State how many lines in the following entries hold the word "loop". The reply is that number only.

(Data entries)
►
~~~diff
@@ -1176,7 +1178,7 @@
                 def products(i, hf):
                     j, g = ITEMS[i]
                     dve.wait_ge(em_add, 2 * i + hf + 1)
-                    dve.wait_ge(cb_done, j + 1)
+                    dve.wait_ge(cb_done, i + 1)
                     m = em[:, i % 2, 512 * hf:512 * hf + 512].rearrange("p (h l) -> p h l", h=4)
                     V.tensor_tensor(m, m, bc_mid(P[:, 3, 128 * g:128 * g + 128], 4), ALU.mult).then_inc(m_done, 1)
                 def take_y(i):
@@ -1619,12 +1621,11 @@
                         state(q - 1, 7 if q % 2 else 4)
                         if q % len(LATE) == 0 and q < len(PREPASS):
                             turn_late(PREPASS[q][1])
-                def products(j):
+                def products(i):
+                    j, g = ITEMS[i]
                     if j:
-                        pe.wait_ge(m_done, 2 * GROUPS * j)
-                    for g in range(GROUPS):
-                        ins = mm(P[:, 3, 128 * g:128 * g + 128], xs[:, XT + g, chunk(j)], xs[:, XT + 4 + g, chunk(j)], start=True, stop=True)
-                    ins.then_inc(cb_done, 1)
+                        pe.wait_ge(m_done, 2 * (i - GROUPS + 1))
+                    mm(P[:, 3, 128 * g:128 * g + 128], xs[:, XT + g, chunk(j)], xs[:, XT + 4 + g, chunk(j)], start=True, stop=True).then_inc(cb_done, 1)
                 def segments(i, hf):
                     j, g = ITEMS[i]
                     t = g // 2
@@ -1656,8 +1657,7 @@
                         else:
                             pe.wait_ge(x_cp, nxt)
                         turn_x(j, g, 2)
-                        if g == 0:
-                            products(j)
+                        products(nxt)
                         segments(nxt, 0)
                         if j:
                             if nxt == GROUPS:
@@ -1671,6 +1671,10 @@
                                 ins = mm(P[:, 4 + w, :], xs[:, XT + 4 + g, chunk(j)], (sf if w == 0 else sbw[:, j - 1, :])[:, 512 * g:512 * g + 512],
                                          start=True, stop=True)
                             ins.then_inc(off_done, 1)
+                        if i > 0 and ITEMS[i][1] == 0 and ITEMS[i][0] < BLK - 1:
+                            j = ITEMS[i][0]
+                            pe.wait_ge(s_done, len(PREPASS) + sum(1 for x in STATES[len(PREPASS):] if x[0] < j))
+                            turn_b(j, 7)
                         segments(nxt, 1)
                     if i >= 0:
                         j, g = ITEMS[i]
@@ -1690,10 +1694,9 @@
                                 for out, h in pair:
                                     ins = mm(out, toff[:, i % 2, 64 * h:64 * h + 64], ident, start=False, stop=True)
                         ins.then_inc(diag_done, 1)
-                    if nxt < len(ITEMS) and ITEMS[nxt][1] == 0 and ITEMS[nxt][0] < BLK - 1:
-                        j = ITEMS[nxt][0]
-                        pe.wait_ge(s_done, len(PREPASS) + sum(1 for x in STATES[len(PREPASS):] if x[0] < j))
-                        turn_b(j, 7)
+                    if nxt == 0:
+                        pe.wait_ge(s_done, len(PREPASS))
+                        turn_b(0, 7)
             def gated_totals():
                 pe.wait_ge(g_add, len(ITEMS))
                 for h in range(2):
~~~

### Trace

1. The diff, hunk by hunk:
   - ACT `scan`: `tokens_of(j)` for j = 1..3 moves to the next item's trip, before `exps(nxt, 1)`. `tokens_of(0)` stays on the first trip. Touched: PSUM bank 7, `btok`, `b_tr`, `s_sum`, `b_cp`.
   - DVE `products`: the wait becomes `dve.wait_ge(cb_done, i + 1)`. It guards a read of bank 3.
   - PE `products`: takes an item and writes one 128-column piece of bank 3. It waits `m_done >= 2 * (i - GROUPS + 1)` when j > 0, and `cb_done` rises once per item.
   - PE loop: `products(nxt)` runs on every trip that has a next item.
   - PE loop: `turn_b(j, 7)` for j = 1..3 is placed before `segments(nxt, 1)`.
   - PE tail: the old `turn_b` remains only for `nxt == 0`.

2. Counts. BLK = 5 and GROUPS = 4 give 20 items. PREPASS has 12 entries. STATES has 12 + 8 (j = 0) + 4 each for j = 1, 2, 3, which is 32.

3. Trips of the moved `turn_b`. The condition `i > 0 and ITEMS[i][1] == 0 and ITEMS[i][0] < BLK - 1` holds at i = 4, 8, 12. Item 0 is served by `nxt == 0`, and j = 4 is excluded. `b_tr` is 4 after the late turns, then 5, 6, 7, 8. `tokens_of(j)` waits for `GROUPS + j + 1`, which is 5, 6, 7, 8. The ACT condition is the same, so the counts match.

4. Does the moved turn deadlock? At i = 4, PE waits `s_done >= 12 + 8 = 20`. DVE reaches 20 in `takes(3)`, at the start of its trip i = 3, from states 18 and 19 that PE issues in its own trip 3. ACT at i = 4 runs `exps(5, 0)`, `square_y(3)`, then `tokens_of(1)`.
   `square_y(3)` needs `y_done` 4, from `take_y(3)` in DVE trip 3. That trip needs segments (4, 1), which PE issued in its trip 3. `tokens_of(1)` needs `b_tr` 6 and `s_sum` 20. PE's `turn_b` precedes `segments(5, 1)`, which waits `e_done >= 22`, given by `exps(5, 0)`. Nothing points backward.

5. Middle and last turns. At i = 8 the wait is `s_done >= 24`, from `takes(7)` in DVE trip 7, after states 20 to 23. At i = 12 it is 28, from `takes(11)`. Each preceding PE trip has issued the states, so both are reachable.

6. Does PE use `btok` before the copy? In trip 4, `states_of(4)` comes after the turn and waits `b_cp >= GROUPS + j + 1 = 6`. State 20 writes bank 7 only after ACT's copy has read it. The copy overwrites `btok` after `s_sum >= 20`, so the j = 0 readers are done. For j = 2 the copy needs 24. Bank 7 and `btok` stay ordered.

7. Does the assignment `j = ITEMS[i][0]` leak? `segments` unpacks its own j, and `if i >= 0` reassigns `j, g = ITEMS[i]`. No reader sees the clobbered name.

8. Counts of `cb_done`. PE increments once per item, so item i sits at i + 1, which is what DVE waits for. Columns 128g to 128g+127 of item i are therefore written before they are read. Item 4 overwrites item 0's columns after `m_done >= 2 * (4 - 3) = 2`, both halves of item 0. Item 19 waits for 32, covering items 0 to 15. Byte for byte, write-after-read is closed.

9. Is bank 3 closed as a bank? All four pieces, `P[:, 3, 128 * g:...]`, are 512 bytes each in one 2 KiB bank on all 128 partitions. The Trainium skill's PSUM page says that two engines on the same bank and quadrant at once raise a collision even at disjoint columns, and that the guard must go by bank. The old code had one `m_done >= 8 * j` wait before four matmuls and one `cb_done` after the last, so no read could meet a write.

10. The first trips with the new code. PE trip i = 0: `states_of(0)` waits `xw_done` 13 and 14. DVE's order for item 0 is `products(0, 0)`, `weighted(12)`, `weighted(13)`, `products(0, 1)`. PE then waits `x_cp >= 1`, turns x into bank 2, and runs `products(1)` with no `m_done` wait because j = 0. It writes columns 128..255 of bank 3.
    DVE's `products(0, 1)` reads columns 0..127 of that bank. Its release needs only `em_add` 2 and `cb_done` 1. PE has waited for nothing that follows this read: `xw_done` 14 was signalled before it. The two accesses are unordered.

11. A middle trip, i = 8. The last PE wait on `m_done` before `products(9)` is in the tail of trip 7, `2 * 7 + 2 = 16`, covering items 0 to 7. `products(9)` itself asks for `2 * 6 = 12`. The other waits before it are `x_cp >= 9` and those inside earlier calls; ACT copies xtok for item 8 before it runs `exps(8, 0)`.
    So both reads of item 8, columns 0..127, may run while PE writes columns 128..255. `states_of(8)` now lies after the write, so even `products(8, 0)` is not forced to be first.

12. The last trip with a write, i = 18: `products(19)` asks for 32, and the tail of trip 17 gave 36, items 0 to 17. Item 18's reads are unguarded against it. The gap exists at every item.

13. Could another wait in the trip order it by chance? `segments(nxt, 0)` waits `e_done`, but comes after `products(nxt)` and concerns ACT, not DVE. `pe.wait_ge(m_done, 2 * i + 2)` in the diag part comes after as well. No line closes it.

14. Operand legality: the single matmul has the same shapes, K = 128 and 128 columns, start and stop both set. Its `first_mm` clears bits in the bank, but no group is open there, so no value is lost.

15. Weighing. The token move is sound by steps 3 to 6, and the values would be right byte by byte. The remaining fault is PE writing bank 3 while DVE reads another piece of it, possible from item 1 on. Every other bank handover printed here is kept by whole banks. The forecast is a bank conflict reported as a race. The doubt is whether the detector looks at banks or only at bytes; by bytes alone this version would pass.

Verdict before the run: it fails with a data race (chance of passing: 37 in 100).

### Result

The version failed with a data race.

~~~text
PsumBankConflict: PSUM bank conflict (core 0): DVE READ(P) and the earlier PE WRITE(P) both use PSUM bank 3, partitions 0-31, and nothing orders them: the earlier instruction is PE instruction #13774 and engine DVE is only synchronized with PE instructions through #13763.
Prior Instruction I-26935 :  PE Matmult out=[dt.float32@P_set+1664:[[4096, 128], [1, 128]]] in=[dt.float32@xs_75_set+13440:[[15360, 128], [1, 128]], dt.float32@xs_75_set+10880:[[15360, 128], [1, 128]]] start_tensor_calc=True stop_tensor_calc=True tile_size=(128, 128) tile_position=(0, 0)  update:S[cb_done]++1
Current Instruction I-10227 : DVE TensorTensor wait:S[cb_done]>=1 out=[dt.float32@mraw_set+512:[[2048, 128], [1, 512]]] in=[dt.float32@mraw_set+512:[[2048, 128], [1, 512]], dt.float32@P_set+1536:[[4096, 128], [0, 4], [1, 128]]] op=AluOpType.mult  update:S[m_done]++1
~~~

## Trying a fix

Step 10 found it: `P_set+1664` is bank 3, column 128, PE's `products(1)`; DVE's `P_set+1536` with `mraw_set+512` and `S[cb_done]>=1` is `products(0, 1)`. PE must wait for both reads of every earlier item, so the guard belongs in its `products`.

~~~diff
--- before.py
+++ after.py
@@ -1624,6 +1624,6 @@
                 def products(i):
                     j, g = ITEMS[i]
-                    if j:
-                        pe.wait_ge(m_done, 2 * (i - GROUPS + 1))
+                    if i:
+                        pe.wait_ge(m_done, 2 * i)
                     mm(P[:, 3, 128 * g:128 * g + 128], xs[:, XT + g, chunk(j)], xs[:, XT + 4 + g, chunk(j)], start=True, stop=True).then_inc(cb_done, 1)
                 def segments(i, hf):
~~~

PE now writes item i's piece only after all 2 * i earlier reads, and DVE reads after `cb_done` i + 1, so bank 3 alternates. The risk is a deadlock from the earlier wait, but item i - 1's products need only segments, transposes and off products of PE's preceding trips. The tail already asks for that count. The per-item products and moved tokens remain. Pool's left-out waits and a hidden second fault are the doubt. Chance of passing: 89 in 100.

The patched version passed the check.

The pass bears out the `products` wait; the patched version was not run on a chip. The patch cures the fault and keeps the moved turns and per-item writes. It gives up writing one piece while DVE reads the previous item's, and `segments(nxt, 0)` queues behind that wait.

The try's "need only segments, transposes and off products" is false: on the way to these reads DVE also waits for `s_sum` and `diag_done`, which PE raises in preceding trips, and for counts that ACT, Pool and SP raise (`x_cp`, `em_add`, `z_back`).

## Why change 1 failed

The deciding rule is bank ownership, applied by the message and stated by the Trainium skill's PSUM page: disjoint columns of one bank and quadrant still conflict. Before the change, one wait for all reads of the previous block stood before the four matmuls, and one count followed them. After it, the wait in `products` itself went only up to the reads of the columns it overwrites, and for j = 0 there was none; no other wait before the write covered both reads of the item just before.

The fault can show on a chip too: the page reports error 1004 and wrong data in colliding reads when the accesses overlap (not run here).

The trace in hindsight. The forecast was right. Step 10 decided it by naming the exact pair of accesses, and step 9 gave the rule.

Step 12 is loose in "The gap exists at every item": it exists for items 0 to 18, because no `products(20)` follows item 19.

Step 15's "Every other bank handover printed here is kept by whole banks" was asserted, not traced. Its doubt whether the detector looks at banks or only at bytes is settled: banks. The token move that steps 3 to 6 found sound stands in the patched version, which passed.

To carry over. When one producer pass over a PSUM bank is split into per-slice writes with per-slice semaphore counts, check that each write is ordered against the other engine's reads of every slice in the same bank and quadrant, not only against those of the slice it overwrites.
◄
Completed exercise - 2